**Task item:** Go to the line containing "Verdict before the" in the records below and print it and every following line exactly, on through the line containing "Core 0: ACT", then stop.

────────────────

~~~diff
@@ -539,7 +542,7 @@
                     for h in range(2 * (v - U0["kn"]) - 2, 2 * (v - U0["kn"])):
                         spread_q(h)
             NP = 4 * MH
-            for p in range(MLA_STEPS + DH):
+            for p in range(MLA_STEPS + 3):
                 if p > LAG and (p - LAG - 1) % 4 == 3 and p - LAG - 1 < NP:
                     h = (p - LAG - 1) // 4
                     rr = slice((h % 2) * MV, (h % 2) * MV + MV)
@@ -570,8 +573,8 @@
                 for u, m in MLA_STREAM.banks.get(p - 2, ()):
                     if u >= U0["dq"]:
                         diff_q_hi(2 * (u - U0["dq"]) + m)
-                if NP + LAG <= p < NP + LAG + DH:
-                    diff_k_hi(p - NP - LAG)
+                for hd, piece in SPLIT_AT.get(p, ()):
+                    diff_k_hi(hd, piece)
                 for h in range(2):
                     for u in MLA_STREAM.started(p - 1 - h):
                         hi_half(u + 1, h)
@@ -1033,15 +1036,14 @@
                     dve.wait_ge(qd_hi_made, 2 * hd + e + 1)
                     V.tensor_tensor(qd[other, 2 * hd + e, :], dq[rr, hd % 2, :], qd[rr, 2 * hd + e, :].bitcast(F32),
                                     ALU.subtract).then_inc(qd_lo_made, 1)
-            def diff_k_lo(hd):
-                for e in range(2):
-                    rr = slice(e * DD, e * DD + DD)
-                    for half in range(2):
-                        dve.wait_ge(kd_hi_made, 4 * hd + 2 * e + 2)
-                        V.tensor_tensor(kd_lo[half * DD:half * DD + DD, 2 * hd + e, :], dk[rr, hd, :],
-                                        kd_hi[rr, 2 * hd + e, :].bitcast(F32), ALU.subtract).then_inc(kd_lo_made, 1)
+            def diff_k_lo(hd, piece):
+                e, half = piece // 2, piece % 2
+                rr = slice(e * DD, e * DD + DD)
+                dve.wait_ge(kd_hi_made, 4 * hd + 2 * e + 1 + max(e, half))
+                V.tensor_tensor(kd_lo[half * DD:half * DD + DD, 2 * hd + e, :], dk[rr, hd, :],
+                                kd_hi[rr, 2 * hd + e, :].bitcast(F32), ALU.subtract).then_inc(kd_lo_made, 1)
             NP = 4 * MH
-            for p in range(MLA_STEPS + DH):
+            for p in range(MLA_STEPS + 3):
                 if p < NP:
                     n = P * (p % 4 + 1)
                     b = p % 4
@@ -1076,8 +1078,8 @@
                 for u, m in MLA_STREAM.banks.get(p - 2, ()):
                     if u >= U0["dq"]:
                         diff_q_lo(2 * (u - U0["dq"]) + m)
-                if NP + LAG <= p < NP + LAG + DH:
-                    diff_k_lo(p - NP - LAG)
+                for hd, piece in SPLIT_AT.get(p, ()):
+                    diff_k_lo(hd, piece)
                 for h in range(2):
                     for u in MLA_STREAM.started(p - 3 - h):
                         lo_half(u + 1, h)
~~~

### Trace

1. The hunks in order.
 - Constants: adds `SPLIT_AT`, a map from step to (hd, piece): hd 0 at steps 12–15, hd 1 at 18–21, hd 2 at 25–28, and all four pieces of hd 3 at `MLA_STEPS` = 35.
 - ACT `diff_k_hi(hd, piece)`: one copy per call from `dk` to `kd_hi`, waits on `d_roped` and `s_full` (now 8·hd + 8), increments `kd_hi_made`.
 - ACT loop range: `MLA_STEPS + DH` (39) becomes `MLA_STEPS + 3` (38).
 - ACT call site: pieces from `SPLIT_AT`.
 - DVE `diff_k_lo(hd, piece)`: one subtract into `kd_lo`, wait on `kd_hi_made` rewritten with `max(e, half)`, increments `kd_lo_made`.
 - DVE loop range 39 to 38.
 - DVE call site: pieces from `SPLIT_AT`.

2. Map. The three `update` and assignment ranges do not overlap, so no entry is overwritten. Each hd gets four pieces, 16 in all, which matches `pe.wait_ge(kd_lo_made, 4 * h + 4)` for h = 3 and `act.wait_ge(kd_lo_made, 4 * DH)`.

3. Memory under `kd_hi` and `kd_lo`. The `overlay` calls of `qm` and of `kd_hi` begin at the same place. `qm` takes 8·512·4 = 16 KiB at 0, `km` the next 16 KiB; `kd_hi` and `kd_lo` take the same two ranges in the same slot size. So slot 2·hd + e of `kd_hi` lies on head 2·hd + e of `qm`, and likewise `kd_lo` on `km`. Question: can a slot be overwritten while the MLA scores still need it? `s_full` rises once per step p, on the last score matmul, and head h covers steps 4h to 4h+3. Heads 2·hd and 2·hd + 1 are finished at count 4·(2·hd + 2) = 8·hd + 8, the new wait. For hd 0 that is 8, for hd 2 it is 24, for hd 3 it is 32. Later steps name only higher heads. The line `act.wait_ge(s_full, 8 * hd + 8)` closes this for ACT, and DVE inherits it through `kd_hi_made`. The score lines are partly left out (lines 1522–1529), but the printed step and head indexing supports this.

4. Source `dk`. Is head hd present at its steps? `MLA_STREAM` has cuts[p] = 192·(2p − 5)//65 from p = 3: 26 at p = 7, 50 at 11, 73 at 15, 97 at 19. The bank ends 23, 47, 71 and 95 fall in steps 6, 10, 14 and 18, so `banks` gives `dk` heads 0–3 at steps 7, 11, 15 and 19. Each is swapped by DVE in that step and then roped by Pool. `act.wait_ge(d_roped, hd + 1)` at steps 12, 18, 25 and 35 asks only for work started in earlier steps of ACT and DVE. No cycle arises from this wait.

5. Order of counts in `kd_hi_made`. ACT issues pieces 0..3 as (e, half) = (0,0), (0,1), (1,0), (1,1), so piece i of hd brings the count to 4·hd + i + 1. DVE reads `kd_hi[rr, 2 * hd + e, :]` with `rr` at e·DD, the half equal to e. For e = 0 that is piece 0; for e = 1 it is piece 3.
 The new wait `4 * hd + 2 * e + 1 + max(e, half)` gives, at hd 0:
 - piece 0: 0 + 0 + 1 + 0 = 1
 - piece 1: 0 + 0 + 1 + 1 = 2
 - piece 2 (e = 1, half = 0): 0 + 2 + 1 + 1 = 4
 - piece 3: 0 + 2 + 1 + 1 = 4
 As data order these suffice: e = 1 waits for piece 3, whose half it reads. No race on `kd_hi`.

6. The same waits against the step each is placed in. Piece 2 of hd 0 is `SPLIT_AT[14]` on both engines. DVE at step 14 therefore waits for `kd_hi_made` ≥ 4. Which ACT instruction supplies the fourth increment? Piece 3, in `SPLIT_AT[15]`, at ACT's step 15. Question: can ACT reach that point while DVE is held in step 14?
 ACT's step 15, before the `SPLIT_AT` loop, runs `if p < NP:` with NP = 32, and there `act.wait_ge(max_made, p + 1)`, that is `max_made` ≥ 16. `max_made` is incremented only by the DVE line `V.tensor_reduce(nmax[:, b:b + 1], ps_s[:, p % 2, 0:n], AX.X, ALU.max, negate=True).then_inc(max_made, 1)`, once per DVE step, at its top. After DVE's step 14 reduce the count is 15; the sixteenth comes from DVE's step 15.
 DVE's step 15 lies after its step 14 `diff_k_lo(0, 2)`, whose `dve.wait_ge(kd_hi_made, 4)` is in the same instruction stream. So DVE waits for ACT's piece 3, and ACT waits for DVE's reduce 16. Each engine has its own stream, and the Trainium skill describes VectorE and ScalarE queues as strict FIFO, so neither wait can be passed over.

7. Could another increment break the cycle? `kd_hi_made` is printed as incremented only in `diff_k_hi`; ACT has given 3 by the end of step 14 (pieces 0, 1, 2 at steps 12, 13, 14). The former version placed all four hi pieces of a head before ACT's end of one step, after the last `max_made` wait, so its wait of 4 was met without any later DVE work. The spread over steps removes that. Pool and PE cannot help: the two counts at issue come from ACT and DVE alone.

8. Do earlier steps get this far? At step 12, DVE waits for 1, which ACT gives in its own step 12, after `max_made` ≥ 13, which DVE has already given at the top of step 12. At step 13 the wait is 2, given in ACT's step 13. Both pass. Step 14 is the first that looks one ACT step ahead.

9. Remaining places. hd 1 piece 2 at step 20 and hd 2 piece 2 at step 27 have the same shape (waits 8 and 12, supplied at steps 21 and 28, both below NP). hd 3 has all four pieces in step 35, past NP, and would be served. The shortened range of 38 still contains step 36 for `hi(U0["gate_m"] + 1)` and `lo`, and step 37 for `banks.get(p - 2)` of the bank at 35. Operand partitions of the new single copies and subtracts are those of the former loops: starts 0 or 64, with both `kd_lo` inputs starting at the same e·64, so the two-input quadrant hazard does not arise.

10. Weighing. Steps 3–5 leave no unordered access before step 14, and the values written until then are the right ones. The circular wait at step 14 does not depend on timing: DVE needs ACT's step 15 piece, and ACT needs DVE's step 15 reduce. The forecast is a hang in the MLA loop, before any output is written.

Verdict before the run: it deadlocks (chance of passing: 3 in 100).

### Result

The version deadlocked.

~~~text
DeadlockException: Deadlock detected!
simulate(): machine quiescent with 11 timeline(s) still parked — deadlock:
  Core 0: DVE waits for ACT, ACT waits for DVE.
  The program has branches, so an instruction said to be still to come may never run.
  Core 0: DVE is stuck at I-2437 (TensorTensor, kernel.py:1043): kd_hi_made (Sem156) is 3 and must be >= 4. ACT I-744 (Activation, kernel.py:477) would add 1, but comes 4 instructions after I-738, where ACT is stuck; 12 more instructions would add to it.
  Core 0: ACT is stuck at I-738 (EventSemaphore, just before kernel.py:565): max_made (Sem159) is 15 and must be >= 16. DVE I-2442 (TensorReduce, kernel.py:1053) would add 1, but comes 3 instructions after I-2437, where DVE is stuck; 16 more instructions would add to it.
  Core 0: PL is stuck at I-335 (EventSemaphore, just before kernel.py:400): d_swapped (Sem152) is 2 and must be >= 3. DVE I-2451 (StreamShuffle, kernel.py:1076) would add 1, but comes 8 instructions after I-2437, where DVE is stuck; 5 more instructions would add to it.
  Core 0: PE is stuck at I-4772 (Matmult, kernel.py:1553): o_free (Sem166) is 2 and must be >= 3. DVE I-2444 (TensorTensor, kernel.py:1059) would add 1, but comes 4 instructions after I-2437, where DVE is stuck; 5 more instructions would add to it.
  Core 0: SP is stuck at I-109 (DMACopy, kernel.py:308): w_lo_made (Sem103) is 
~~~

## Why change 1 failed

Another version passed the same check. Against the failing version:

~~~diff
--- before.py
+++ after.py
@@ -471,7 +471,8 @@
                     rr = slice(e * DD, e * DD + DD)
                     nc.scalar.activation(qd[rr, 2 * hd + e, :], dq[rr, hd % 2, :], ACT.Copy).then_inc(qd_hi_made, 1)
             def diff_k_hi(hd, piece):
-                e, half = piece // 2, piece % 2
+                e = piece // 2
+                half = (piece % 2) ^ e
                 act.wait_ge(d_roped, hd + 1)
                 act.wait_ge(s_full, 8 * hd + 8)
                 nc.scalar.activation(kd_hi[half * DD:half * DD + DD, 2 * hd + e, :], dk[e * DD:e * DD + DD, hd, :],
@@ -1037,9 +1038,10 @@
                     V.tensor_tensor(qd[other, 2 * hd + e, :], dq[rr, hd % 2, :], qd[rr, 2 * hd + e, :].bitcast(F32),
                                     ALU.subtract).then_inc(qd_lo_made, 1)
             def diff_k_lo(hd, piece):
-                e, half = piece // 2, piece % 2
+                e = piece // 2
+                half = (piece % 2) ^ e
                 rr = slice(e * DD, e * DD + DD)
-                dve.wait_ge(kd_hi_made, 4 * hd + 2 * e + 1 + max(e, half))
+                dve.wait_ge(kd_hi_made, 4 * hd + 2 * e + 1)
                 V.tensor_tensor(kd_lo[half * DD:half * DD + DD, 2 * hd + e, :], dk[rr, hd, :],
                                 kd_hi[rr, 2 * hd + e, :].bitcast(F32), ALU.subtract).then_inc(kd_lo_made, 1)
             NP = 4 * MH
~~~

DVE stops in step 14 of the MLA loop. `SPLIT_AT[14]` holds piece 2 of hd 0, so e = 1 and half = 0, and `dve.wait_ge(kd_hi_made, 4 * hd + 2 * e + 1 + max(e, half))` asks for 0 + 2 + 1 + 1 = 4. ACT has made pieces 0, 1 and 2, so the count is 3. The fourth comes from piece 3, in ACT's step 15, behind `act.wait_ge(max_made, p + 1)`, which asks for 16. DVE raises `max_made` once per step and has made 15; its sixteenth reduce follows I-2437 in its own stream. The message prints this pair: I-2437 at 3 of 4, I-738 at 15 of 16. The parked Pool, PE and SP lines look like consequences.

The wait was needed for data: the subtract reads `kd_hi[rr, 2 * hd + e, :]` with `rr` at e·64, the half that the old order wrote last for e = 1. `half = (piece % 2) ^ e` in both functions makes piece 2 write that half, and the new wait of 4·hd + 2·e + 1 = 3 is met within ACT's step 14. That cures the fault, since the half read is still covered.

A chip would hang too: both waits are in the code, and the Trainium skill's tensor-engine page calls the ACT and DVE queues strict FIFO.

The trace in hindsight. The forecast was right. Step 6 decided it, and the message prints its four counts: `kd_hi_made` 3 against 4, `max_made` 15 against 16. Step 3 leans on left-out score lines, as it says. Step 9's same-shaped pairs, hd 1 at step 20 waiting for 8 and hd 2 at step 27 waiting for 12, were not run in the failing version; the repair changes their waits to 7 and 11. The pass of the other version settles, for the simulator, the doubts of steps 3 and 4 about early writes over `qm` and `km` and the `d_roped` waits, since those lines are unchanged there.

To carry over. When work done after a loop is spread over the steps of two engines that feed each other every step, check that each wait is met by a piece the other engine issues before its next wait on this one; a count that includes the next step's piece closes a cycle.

────────────────

**Result below:**
Verdict before the run: it deadlocks (chance of passing: 3 in 100).

### Result

The version deadlocked.

~~~text
DeadlockException: Deadlock detected!
simulate(): machine quiescent with 11 timeline(s) still parked — deadlock:
  Core 0: DVE waits for ACT, ACT waits for DVE.
  The program has branches, so an instruction said to be still to come may never run.
  Core 0: DVE is stuck at I-2437 (TensorTensor, kernel.py:1043): kd_hi_made (Sem156) is 3 and must be >= 4. ACT I-744 (Activation, kernel.py:477) would add 1, but comes 4 instructions after I-738, where ACT is stuck; 12 more instructions would add to it.
  Core 0: ACT is stuck at I-738 (EventSemaphore, just before kernel.py:565): max_made (Sem159) is 15 and must be >= 16. DVE I-2442 (TensorReduce, kernel.py:1053) would add 1, but comes 3 instructions after I-2437, where DVE is stuck; 16 more instructions would add to it.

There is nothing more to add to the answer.